____ Data section
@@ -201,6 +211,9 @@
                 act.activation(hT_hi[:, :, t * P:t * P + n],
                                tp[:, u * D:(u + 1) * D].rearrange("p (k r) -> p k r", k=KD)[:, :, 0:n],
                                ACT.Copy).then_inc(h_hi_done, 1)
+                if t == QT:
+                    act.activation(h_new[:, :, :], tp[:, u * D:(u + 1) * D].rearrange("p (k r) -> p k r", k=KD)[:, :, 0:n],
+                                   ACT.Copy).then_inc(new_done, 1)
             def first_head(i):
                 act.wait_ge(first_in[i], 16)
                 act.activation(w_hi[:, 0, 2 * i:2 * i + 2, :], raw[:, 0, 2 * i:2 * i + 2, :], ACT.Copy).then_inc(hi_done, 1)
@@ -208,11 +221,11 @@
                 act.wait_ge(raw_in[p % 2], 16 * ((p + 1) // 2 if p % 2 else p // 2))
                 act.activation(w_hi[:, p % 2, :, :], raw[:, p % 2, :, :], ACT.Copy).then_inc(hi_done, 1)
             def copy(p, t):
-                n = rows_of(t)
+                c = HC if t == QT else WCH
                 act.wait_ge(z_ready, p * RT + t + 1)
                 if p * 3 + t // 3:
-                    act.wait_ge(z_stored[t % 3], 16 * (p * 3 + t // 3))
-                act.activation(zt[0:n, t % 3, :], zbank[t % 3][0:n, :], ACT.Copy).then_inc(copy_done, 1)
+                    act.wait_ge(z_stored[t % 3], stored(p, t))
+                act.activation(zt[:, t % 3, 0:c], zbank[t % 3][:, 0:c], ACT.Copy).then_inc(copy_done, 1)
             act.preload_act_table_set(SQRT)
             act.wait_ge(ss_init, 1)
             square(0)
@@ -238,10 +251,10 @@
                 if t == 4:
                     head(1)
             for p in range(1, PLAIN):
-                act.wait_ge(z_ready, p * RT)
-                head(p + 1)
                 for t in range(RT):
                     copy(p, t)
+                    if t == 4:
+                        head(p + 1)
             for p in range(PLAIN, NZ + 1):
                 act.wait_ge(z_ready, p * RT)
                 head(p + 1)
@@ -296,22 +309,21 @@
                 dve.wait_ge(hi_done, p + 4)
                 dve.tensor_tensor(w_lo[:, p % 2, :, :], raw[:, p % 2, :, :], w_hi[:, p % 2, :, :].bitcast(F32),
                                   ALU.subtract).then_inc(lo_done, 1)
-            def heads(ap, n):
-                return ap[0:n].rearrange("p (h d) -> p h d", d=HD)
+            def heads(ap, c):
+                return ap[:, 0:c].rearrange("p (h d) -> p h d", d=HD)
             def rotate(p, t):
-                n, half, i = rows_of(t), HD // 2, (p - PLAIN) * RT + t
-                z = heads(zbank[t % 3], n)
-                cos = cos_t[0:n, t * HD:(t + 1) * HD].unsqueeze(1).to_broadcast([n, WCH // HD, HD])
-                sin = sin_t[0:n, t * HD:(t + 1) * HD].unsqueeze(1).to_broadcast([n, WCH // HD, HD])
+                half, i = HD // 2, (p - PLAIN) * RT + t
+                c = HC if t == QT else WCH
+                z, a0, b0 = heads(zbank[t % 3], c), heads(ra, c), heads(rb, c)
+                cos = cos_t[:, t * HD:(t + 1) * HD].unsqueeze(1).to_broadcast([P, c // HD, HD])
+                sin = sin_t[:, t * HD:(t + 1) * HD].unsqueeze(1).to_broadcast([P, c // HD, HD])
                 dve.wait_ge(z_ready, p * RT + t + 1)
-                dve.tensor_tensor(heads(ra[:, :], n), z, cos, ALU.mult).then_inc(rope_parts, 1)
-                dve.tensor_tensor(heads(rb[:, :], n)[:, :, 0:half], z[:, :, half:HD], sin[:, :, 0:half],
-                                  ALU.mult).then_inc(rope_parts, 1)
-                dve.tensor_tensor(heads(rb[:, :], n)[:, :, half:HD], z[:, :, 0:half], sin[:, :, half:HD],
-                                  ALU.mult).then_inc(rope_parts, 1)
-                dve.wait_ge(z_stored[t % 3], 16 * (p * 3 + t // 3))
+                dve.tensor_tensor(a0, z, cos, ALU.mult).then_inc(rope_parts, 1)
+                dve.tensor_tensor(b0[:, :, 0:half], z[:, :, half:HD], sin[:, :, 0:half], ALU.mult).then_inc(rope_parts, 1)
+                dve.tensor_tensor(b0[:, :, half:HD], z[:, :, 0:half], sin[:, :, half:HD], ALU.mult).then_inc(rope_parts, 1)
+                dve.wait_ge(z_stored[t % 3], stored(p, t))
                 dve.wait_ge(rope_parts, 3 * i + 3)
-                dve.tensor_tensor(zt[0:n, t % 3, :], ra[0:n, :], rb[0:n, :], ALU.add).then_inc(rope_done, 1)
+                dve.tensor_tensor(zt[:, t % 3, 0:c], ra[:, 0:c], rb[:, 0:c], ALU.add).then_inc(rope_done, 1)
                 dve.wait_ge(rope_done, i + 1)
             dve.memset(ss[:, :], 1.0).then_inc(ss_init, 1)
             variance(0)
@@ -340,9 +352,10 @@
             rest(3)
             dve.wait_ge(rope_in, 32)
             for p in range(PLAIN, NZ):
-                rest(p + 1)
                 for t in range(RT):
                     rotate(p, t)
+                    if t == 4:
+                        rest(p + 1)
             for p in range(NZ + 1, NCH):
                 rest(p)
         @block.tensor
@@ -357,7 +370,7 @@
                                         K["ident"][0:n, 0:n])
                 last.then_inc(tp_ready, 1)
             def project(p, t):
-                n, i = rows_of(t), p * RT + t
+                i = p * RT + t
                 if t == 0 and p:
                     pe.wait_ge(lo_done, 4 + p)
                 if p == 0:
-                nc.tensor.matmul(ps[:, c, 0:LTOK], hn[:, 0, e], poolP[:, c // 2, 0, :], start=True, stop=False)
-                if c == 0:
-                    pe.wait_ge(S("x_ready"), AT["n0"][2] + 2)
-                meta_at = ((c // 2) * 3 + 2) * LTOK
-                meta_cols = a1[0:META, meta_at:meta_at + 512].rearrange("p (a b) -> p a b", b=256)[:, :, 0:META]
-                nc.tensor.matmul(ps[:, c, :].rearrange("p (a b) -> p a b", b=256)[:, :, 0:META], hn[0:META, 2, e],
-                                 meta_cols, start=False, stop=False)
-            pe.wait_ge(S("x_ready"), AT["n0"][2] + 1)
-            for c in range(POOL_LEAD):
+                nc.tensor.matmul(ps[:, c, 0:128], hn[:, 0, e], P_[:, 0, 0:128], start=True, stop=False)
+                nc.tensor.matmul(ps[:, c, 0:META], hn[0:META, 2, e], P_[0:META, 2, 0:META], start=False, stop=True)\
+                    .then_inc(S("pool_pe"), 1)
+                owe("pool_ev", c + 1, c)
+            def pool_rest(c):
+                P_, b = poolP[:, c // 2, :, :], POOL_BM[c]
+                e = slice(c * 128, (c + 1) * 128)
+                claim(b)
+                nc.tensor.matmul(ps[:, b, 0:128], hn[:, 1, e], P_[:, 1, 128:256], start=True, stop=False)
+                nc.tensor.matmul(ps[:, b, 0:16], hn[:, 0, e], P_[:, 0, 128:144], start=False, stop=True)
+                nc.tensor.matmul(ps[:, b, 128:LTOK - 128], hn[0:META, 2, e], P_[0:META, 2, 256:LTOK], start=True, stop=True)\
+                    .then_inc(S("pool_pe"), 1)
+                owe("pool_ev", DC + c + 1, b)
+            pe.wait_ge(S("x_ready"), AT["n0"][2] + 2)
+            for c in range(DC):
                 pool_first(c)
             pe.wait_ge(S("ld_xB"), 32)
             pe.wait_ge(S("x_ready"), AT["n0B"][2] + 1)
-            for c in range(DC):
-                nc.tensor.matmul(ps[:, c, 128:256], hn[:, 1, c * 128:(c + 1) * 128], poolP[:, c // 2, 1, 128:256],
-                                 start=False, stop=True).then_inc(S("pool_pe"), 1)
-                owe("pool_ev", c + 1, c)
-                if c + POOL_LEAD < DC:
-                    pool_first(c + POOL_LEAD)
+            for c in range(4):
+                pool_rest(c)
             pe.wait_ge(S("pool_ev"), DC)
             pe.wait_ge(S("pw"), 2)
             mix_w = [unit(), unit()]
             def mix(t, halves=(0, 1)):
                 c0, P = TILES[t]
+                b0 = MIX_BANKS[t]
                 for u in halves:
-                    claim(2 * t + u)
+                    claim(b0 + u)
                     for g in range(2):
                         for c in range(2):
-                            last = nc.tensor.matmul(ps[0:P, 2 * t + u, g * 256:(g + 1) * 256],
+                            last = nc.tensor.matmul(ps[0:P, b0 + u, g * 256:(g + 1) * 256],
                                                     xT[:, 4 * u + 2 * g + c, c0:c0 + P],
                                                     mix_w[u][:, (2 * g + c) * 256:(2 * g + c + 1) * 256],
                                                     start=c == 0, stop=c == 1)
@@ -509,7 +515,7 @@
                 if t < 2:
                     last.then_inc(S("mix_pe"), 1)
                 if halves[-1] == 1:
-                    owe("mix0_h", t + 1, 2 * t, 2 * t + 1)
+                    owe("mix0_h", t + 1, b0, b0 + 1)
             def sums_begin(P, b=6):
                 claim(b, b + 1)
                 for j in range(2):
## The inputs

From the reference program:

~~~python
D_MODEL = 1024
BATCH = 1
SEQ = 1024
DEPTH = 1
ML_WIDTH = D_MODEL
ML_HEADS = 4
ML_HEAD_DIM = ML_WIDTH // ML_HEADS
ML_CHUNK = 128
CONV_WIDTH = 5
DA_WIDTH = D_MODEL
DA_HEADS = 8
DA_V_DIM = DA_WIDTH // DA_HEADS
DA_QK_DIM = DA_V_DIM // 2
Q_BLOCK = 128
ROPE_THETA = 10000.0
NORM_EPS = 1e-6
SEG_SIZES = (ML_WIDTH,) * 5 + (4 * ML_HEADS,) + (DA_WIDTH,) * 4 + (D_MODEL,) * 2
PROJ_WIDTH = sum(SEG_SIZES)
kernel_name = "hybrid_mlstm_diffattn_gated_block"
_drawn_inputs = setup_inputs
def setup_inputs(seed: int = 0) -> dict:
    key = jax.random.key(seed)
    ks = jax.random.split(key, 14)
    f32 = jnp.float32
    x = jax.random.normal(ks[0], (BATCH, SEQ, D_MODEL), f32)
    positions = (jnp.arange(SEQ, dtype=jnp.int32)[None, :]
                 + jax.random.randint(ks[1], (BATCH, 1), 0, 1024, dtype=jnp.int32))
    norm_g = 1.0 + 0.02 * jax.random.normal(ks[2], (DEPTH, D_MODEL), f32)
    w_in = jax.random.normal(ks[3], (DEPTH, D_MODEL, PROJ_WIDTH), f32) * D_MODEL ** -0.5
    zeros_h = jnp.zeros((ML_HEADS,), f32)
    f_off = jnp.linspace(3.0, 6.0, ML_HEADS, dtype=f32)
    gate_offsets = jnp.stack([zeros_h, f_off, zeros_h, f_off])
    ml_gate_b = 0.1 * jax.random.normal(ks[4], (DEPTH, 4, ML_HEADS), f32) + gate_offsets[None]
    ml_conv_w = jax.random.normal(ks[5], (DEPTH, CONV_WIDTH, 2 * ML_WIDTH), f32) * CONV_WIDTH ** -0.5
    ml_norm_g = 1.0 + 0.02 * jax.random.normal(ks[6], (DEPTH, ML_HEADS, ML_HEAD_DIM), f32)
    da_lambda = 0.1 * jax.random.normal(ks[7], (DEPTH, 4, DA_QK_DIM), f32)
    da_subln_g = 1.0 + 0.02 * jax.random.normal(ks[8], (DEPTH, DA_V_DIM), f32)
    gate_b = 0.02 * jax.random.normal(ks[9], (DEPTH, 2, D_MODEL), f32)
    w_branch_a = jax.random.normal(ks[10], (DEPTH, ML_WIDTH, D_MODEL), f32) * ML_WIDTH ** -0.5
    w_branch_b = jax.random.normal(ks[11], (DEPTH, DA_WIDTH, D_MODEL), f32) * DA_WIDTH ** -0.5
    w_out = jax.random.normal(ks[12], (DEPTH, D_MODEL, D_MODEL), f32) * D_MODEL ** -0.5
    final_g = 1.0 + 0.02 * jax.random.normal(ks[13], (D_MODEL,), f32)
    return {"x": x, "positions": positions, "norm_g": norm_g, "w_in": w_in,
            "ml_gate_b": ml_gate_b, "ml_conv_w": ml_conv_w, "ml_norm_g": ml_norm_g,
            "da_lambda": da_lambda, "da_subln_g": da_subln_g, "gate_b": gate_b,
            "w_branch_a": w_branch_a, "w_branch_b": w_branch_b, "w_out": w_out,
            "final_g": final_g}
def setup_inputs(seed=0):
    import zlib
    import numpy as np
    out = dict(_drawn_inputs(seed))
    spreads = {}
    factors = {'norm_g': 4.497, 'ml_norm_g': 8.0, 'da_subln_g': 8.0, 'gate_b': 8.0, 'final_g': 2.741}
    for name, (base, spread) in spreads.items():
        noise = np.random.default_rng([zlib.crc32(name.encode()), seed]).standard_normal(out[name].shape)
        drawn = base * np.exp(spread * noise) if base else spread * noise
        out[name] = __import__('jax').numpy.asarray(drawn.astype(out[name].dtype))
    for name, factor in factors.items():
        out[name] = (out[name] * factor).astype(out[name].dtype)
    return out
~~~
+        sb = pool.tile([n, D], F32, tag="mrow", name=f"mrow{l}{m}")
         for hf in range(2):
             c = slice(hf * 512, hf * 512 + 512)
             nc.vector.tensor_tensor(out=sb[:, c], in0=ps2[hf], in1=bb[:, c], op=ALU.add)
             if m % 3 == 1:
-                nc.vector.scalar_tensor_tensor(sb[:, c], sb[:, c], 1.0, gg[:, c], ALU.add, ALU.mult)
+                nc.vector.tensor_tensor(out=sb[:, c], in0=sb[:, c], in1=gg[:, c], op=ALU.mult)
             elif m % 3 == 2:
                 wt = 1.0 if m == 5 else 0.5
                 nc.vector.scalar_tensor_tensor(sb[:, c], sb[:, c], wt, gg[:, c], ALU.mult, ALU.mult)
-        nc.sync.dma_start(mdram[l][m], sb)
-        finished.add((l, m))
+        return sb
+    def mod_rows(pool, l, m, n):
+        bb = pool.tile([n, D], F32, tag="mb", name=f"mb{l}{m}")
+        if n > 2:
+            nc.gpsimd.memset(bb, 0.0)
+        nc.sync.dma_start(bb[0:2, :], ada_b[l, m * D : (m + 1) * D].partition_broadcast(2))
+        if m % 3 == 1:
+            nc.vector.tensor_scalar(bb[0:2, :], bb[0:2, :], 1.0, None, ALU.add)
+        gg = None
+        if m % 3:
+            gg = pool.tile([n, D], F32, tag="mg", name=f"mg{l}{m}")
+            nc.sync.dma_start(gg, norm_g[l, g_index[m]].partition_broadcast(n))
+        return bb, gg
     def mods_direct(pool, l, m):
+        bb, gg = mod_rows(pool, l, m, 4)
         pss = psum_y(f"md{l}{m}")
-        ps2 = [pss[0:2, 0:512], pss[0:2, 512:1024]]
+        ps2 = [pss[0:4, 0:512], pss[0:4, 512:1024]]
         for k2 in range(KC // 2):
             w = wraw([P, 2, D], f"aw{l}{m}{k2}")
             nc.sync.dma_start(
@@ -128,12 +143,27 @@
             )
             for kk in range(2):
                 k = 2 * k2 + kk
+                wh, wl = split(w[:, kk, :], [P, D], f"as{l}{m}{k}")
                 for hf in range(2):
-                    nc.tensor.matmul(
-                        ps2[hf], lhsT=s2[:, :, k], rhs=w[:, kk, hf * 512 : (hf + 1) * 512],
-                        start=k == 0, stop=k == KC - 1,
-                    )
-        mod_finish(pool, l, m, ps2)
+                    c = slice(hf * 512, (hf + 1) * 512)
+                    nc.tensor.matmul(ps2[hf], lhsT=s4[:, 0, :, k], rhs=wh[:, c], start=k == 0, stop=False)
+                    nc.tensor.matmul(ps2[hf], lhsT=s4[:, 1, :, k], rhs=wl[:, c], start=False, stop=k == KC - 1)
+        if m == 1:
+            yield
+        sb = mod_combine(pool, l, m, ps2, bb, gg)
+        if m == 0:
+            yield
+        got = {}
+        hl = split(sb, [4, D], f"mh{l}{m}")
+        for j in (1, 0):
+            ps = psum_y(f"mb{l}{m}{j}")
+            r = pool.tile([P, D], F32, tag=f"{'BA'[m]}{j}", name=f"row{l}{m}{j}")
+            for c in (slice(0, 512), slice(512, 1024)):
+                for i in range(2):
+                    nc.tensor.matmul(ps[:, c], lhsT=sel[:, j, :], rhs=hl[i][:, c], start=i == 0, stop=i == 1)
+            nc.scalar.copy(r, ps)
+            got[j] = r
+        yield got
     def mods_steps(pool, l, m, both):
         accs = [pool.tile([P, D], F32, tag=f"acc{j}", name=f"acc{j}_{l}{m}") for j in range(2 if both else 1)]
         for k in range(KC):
________
Assignment » Give back precisely the lines above that start at the line containing "3 + 2) * LTOK" and end at the line containing "128:256], start=True, stop=False)", inclusive. No other lines belong in the output.

Result of the task »
-                meta_at = ((c // 2) * 3 + 2) * LTOK
-                meta_cols = a1[0:META, meta_at:meta_at + 512].rearrange("p (a b) -> p a b", b=256)[:, :, 0:META]
-                nc.tensor.matmul(ps[:, c, :].rearrange("p (a b) -> p a b", b=256)[:, :, 0:META], hn[0:META, 2, e],
-                                 meta_cols, start=False, stop=False)
-            pe.wait_ge(S("x_ready"), AT["n0"][2] + 1)
-            for c in range(POOL_LEAD):
+                nc.tensor.matmul(ps[:, c, 0:128], hn[:, 0, e], P_[:, 0, 0:128], start=True, stop=False)
+                nc.tensor.matmul(ps[:, c, 0:META], hn[0:META, 2, e], P_[0:META, 2, 0:META], start=False, stop=True)\
+                    .then_inc(S("pool_pe"), 1)
+                owe("pool_ev", c + 1, c)
+            def pool_rest(c):
+                P_, b = poolP[:, c // 2, :, :], POOL_BM[c]
+                e = slice(c * 128, (c + 1) * 128)
+                claim(b)
+                nc.tensor.matmul(ps[:, b, 0:128], hn[:, 1, e], P_[:, 1, 128:256], start=True, stop=False)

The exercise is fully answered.